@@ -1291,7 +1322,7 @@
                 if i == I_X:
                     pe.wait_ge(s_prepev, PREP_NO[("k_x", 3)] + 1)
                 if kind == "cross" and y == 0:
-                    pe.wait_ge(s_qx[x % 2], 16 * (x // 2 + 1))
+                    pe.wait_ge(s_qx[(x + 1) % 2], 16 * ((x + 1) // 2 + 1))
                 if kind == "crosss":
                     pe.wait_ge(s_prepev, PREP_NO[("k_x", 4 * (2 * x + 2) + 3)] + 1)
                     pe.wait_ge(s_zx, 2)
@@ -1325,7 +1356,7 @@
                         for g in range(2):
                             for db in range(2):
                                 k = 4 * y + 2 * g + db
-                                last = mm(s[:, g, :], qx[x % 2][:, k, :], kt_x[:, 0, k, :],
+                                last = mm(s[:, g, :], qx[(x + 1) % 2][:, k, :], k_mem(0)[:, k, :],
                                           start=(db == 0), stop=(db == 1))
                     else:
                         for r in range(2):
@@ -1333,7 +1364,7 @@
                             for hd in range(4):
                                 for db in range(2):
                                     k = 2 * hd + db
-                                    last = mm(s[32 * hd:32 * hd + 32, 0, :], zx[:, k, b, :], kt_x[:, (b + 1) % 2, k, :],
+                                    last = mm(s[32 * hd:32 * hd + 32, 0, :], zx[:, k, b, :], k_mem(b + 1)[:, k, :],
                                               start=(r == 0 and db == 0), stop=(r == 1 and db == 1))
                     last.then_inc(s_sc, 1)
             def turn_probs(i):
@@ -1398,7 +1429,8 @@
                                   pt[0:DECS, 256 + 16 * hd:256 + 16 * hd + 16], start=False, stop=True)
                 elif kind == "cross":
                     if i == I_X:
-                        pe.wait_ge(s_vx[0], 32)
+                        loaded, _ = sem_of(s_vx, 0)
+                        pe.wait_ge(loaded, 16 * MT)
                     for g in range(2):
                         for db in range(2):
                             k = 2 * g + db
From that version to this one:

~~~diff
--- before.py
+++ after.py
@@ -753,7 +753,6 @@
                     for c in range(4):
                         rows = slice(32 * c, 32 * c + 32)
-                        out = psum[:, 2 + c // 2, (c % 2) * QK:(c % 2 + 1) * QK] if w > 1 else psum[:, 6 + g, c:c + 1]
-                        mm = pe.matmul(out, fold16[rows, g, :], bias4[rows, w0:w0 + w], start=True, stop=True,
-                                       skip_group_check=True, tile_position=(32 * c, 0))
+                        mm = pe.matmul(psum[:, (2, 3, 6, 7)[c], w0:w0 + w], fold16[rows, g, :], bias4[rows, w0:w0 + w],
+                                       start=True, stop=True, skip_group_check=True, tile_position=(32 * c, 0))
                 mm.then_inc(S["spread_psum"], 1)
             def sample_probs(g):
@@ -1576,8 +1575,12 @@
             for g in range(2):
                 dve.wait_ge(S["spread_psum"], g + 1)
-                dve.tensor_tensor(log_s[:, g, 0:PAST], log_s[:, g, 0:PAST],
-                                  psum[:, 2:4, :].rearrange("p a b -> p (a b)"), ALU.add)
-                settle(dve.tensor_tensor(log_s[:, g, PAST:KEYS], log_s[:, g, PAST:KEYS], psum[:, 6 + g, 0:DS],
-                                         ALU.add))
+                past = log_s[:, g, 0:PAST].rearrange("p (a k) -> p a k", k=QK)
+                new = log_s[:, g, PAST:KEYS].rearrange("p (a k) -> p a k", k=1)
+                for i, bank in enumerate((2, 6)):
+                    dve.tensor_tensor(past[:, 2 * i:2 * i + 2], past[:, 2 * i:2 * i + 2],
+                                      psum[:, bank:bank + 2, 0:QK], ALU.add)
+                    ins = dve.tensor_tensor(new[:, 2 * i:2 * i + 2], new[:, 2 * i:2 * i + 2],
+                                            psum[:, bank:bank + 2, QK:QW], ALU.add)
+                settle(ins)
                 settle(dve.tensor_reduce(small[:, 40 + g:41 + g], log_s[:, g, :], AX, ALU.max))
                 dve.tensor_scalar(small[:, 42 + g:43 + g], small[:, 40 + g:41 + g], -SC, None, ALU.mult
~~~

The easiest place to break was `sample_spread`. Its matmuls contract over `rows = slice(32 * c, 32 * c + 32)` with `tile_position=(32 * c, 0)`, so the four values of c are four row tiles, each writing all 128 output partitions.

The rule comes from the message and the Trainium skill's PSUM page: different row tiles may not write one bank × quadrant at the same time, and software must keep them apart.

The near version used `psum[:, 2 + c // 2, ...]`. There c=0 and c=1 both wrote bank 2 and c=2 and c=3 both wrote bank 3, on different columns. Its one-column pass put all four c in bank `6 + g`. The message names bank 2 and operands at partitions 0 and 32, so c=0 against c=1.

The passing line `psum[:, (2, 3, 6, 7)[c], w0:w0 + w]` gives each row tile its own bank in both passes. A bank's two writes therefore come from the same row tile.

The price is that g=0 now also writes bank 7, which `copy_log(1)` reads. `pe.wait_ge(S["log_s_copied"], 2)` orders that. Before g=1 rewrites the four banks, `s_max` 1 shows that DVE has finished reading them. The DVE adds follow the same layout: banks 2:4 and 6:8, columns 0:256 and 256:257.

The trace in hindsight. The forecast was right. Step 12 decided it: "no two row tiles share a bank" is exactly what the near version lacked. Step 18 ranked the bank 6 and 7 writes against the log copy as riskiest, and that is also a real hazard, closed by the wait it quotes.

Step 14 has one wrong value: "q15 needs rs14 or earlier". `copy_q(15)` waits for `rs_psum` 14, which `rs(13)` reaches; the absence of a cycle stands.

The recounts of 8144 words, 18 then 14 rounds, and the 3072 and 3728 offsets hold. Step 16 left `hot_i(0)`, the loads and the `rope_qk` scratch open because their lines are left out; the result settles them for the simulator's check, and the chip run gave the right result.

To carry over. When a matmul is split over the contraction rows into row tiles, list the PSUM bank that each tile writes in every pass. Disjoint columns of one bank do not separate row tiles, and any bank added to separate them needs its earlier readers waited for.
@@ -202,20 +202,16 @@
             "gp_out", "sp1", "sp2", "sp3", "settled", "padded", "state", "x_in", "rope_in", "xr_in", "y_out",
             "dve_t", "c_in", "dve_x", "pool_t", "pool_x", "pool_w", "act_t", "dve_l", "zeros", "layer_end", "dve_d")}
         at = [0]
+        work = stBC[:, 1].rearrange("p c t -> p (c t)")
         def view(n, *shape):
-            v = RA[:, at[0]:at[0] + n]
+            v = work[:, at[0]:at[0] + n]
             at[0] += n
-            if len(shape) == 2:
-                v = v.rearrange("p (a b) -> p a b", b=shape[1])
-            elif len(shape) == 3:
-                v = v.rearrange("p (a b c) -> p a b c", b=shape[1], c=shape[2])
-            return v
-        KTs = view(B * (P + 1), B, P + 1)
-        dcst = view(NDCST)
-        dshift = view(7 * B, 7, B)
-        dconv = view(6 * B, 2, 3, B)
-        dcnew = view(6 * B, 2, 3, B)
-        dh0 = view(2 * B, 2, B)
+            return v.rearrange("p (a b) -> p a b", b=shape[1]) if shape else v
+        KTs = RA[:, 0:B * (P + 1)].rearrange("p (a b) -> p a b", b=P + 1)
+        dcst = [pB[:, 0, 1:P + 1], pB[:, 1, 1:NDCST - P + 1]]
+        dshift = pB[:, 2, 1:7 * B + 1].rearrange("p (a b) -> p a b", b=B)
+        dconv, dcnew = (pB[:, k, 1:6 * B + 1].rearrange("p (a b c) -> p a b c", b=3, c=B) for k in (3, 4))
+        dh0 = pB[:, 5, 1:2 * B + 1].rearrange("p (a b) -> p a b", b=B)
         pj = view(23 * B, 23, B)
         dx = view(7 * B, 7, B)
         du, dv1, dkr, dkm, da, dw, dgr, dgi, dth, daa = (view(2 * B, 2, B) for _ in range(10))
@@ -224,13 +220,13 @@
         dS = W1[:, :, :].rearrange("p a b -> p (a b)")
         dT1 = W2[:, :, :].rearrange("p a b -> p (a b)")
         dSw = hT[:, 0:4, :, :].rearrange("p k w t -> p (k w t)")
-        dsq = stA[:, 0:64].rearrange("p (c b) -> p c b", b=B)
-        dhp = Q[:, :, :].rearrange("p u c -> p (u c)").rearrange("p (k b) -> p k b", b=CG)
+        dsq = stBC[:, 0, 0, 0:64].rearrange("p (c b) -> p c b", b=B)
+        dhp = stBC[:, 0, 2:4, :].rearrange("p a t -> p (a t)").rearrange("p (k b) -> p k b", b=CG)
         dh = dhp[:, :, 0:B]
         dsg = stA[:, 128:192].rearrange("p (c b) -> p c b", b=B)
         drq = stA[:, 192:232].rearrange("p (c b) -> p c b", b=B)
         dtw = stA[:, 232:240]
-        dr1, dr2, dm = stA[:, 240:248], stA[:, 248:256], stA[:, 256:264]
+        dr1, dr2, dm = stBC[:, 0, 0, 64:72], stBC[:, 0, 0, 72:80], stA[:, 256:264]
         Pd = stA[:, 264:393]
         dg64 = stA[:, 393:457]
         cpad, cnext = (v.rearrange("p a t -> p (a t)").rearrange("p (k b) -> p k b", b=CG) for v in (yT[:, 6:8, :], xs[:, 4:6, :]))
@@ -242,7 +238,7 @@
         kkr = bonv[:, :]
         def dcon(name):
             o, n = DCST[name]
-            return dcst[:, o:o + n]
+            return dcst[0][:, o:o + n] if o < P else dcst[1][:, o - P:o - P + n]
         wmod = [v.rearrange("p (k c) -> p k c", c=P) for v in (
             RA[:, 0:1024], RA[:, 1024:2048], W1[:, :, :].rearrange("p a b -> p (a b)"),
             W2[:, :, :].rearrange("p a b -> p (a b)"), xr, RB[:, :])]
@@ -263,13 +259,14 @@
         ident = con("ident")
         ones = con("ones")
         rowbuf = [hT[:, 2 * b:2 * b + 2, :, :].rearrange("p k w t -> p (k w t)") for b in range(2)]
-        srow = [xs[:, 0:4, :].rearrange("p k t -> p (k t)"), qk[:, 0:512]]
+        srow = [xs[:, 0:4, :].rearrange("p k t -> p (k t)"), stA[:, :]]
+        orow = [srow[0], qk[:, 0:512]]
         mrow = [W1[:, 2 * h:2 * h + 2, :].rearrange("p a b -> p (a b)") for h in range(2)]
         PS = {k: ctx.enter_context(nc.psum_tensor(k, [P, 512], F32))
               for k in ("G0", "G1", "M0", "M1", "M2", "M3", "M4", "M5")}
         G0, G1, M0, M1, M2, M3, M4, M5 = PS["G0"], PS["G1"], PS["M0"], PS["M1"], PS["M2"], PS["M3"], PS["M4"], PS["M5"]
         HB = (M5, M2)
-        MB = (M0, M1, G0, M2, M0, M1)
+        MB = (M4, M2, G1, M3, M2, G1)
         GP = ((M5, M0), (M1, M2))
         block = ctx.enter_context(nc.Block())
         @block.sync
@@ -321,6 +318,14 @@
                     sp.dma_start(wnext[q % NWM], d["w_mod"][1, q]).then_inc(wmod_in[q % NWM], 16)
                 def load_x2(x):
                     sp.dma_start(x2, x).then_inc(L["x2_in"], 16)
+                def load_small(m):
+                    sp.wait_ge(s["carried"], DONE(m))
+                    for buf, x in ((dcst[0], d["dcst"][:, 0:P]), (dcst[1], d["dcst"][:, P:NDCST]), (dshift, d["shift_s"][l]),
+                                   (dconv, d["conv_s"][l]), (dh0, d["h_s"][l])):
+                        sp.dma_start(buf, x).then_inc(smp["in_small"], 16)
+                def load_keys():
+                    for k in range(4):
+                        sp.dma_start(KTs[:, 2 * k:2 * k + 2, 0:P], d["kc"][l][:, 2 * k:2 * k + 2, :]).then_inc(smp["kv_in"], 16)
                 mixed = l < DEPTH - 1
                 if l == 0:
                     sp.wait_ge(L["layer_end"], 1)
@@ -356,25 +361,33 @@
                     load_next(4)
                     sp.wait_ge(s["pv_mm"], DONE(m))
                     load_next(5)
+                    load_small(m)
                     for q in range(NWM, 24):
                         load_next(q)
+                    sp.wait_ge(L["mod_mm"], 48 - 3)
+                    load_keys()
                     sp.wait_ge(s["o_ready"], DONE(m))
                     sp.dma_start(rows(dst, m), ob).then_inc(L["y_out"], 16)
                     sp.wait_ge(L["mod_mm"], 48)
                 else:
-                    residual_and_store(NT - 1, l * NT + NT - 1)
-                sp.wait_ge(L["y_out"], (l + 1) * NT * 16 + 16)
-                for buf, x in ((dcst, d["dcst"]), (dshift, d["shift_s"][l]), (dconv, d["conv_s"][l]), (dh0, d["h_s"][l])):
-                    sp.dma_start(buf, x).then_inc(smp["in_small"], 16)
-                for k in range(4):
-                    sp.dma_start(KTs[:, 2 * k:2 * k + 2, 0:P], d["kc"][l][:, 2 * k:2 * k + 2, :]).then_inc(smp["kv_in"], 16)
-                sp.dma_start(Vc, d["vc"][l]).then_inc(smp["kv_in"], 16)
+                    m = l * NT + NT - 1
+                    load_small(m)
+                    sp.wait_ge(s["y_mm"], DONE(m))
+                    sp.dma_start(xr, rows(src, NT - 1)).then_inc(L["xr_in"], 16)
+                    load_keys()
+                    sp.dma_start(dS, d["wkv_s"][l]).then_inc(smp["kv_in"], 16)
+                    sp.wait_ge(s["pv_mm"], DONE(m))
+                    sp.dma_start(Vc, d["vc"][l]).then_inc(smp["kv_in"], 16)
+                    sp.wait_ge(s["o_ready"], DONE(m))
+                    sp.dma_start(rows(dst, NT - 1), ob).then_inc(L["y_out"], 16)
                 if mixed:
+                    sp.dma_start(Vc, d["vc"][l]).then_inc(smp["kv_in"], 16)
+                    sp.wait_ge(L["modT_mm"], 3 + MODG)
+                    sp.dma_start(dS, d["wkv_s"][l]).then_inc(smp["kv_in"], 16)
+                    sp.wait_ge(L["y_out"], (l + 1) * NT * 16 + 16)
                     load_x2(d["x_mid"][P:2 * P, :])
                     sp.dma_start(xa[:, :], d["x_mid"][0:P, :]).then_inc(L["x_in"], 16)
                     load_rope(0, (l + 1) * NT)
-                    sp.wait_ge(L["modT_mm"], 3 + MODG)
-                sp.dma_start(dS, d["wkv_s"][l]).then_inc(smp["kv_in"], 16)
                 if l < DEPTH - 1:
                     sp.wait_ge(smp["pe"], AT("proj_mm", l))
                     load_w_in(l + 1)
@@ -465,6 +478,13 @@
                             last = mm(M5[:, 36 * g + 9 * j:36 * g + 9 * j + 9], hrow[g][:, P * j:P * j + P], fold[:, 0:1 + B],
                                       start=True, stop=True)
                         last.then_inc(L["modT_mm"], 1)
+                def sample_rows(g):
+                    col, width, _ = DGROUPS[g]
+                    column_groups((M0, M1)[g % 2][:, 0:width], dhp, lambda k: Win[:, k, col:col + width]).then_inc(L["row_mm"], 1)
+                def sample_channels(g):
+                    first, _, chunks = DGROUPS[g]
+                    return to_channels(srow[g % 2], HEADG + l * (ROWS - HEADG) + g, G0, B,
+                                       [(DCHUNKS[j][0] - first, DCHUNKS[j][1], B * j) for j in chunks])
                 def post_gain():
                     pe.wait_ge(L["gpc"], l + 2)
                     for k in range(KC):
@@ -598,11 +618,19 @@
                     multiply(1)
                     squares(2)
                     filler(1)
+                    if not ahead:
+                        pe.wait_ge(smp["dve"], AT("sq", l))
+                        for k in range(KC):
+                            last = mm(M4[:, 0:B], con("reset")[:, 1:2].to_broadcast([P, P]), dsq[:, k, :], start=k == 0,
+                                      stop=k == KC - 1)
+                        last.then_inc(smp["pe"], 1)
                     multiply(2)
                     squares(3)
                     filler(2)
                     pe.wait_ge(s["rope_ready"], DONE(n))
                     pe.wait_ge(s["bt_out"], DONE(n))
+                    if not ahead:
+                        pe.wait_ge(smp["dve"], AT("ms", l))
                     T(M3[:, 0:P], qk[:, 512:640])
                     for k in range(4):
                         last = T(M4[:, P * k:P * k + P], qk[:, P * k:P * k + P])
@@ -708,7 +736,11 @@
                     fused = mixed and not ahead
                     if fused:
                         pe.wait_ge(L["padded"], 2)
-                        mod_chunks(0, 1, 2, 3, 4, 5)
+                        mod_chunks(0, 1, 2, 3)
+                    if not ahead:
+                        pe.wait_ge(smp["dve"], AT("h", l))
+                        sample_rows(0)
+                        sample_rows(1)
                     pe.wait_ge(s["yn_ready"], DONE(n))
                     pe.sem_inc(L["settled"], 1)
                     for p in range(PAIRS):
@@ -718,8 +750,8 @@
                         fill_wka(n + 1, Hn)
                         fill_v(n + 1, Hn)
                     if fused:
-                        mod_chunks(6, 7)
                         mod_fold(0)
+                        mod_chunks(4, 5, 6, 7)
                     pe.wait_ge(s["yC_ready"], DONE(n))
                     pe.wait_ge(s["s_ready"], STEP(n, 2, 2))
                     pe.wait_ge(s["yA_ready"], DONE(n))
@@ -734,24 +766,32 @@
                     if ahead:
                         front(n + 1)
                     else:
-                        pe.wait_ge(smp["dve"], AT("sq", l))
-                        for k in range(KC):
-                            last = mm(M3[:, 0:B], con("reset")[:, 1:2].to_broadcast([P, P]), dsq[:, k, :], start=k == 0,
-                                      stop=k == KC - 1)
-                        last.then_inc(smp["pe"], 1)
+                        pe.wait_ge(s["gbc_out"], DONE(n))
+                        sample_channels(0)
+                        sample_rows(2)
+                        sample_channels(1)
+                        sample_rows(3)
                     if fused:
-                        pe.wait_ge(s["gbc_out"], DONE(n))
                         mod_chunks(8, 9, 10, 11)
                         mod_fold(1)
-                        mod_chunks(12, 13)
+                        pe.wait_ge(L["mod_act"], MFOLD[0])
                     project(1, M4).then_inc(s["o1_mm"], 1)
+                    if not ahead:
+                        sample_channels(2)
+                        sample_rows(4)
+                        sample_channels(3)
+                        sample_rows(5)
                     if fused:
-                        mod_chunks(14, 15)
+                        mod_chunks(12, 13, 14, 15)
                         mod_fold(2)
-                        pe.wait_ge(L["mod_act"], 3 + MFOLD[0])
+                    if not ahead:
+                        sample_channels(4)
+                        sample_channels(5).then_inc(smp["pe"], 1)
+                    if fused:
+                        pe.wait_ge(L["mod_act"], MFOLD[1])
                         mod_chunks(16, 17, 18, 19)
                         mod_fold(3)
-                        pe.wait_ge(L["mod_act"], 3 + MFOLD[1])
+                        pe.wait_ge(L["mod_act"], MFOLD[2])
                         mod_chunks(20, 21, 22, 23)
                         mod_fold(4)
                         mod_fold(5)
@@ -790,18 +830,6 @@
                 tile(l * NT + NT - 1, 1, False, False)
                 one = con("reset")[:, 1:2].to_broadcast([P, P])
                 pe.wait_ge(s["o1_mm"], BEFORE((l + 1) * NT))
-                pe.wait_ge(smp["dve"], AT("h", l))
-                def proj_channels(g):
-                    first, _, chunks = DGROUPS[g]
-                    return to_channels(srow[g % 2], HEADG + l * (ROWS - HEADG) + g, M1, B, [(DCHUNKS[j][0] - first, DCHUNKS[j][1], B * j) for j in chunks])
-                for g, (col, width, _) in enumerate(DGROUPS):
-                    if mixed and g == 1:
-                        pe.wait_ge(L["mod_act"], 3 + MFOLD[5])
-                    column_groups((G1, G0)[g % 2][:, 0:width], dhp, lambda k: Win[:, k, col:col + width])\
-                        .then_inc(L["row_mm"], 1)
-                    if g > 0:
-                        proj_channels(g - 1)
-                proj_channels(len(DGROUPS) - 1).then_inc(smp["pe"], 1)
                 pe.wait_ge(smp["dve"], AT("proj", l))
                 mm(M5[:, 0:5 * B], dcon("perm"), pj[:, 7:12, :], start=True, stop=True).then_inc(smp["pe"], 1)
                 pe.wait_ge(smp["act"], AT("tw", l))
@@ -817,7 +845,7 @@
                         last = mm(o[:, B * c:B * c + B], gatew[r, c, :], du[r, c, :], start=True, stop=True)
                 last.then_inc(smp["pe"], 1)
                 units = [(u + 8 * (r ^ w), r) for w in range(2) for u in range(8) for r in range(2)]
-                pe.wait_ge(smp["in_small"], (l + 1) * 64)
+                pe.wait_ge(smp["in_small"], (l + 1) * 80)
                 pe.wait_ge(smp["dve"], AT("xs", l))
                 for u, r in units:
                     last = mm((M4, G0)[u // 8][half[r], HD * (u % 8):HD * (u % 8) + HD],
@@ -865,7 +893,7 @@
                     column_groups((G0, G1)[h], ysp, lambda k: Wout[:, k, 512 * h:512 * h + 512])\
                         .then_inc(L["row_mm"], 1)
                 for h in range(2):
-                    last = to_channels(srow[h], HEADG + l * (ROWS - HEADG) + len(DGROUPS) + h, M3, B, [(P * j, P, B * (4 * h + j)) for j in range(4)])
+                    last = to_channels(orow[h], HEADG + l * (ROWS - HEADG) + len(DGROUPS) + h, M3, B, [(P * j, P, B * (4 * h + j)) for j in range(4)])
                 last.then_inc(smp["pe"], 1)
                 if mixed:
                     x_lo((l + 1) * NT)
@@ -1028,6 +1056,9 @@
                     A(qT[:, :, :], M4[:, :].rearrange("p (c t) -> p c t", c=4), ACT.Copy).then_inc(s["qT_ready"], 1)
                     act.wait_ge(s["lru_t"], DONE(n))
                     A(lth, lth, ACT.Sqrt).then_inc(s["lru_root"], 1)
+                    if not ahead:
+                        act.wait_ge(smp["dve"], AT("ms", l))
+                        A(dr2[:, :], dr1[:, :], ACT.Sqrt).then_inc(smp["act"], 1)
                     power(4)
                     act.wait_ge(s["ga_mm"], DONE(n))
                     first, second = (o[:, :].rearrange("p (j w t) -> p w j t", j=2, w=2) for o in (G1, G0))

..............................

Task objective: The lines of the data, from the first through the one containing "-753,7 +753,6 @@", are to be transcribed exactly.

Answer for this exercise:
@@ -1291,7 +1322,7 @@
                 if i == I_X:
                     pe.wait_ge(s_prepev, PREP_NO[("k_x", 3)] + 1)
                 if kind == "cross" and y == 0:
-                    pe.wait_ge(s_qx[x % 2], 16 * (x // 2 + 1))
+                    pe.wait_ge(s_qx[(x + 1) % 2], 16 * ((x + 1) // 2 + 1))
                 if kind == "crosss":
                     pe.wait_ge(s_prepev, PREP_NO[("k_x", 4 * (2 * x + 2) + 3)] + 1)
                     pe.wait_ge(s_zx, 2)
@@ -1325,7 +1356,7 @@
                         for g in range(2):
                             for db in range(2):
                                 k = 4 * y + 2 * g + db
-                                last = mm(s[:, g, :], qx[x % 2][:, k, :], kt_x[:, 0, k, :],
+                                last = mm(s[:, g, :], qx[(x + 1) % 2][:, k, :], k_mem(0)[:, k, :],
                                           start=(db == 0), stop=(db == 1))
                     else:
                         for r in range(2):
@@ -1333,7 +1364,7 @@
                             for hd in range(4):
                                 for db in range(2):
                                     k = 2 * hd + db
-                                    last = mm(s[32 * hd:32 * hd + 32, 0, :], zx[:, k, b, :], kt_x[:, (b + 1) % 2, k, :],
+                                    last = mm(s[32 * hd:32 * hd + 32, 0, :], zx[:, k, b, :], k_mem(b + 1)[:, k, :],
                                               start=(r == 0 and db == 0), stop=(r == 1 and db == 1))
                     last.then_inc(s_sc, 1)
             def turn_probs(i):
@@ -1398,7 +1429,8 @@
                                   pt[0:DECS, 256 + 16 * hd:256 + 16 * hd + 16], start=False, stop=True)
                 elif kind == "cross":
                     if i == I_X:
-                        pe.wait_ge(s_vx[0], 32)
+                        loaded, _ = sem_of(s_vx, 0)
+                        pe.wait_ge(loaded, 16 * MT)
                     for g in range(2):
                         for db in range(2):
                             k = 2 * g + db
From that version to this one:

~~~diff
--- before.py
+++ after.py
@@ -753,7 +753,6 @@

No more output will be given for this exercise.